> _The task_
Search through the entries for the word "itself" and copy every line that has it.

BEGIN Task material

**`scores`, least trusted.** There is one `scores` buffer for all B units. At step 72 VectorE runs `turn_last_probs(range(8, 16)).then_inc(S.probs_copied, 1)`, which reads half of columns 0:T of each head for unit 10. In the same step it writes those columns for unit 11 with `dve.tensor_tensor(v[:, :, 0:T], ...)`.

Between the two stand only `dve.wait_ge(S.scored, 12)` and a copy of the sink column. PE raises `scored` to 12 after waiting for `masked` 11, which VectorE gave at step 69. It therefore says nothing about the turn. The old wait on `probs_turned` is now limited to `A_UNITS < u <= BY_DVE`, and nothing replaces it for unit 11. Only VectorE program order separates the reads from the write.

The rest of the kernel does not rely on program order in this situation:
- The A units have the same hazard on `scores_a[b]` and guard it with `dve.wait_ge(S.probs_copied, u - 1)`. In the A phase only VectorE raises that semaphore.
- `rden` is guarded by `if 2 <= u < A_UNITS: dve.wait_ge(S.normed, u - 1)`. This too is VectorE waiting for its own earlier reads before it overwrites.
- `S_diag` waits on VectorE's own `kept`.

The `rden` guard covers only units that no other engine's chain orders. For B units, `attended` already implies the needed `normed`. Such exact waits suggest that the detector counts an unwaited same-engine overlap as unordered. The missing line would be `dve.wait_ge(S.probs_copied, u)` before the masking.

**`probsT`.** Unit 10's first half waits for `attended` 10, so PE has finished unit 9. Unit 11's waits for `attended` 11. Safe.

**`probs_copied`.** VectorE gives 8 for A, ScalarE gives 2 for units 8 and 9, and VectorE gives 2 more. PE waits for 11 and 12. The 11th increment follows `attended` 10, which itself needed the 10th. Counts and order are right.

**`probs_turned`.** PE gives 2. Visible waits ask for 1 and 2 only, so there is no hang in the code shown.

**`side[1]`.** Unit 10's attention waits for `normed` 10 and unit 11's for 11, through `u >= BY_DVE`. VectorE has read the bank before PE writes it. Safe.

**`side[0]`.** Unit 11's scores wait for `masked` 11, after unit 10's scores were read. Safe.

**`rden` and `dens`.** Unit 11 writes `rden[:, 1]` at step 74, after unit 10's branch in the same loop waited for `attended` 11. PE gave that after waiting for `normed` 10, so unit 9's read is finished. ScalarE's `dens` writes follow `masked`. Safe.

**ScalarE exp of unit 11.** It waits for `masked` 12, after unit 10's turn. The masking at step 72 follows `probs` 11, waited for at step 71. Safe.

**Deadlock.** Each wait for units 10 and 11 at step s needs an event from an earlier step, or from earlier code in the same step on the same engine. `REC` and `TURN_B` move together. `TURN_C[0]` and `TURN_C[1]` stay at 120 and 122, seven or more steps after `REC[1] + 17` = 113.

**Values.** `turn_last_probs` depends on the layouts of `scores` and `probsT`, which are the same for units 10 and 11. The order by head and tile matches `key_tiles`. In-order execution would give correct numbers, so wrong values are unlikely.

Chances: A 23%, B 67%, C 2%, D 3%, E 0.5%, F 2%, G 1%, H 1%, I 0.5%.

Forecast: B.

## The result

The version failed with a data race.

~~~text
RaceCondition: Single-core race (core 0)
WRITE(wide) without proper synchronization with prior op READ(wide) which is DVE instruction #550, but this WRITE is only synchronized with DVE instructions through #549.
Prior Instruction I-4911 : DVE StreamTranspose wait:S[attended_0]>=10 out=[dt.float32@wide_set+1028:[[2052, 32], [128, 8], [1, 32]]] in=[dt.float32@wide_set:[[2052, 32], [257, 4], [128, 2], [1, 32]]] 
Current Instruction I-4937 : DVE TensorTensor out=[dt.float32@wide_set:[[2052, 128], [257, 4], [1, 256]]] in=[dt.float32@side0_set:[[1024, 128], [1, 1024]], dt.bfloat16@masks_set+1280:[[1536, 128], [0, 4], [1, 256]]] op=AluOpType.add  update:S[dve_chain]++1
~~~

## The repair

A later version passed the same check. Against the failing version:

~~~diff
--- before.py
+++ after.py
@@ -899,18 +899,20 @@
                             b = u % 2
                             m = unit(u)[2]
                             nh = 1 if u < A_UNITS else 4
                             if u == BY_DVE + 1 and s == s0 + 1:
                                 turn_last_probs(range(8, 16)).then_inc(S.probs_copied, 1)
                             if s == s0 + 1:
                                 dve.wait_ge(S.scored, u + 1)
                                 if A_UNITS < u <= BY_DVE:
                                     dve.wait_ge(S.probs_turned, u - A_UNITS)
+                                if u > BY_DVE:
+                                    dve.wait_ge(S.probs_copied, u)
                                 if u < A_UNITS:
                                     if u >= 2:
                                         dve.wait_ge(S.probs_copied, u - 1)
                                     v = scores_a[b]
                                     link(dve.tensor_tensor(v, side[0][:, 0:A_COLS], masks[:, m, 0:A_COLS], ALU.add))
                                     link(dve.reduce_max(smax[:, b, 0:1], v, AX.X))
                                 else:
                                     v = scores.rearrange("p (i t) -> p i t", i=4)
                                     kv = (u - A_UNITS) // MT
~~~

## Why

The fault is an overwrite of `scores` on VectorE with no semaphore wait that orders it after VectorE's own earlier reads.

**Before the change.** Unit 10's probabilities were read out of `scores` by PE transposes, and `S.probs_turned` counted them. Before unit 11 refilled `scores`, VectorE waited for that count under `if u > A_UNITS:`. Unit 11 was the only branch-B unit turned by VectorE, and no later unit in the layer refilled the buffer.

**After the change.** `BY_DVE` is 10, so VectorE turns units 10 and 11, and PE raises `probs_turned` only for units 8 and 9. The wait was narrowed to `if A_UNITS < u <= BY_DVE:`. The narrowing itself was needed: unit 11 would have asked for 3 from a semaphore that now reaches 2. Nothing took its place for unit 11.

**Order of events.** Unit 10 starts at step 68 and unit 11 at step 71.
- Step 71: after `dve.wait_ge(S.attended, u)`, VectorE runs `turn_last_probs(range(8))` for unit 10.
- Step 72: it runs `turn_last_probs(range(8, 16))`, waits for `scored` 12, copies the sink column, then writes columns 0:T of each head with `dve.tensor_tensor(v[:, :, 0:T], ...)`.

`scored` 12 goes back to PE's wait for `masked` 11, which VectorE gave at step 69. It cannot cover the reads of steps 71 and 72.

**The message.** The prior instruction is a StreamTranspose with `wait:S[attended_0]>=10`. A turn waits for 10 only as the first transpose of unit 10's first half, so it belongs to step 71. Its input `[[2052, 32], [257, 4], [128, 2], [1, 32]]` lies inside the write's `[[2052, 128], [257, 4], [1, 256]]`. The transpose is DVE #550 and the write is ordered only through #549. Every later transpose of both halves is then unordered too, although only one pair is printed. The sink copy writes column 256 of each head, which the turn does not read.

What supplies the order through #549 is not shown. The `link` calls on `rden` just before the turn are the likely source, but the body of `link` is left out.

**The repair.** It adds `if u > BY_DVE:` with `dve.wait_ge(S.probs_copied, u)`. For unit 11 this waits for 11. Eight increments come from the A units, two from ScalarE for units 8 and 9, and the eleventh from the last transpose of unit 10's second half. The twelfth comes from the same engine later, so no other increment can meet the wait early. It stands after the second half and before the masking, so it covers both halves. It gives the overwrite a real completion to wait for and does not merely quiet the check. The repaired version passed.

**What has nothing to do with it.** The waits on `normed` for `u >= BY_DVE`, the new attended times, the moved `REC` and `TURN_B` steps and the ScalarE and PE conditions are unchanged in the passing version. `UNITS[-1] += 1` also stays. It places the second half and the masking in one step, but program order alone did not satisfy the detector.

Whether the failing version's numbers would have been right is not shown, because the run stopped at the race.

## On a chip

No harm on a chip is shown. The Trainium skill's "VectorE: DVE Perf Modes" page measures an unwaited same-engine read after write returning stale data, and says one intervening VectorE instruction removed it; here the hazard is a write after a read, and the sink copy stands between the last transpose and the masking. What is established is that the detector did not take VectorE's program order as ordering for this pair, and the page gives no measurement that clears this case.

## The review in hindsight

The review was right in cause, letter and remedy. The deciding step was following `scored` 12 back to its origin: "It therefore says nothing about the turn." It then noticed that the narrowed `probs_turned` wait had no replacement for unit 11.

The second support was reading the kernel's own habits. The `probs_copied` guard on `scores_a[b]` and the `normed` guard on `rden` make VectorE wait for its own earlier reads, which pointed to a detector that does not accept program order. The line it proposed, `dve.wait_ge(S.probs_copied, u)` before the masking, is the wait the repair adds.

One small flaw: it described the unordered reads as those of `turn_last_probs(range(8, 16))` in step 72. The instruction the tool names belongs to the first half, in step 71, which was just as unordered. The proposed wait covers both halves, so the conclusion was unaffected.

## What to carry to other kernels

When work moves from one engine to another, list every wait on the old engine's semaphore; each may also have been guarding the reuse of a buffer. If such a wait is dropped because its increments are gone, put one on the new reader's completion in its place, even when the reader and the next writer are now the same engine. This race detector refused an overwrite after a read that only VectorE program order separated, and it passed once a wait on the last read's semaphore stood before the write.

END Task material

> _Solution to the problem_
**`probs_copied`.** VectorE gives 8 for A, ScalarE gives 2 for units 8 and 9, and VectorE gives 2 more. PE waits for 11 and 12. The 11th increment follows `attended` 10, which itself needed the 10th. Counts and order are right.
**After the change.** `BY_DVE` is 10, so VectorE turns units 10 and 11, and PE raises `probs_turned` only for units 8 and 9. The wait was narrowed to `if A_UNITS < u <= BY_DVE:`. The narrowing itself was needed: unit 11 would have asked for 3 from a semaphore that now reaches 2. Nothing took its place for unit 11.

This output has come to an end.